Every entry in the listing below is to be output unchanged.
__________________________________________________
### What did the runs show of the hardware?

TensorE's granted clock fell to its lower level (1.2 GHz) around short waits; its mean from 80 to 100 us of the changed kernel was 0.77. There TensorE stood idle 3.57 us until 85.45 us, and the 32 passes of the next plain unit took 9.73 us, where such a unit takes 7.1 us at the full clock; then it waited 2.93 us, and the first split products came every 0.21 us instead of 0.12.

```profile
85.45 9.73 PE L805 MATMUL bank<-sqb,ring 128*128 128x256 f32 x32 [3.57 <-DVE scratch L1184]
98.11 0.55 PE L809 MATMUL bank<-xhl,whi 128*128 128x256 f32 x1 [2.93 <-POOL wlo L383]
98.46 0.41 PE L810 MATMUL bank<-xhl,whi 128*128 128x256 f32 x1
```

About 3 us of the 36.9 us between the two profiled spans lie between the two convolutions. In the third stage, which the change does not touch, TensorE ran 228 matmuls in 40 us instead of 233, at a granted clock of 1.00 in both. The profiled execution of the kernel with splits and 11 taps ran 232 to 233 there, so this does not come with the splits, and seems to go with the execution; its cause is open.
__________________________________________________
● ANSWER BOX
### What did the runs show of the hardware?

TensorE's granted clock fell to its lower level (1.2 GHz) around short waits; its mean from 80 to 100 us of the changed kernel was 0.77. There TensorE stood idle 3.57 us until 85.45 us, and the 32 passes of the next plain unit took 9.73 us, where such a unit takes 7.1 us at the full clock; then it waited 2.93 us, and the first split products came every 0.21 us instead of 0.12.

```profile
85.45 9.73 PE L805 MATMUL bank<-sqb,ring 128*128 128x256 f32 x32 [3.57 <-DVE scratch L1184]
98.11 0.55 PE L809 MATMUL bank<-xhl,whi 128*128 128x256 f32 x1 [2.93 <-POOL wlo L383]
98.46 0.41 PE L810 MATMUL bank<-xhl,whi 128*128 128x256 f32 x1
```

About 3 us of the 36.9 us between the two profiled spans lie between the two convolutions. In the third stage, which the change does not touch, TensorE ran 228 matmuls in 40 us instead of 233, at a granted clock of 1.00 in both. The profiled execution of the kernel with splits and 11 taps ran 232 to 233 there, so this does not come with the splits, and seems to go with the execution; its cause is open.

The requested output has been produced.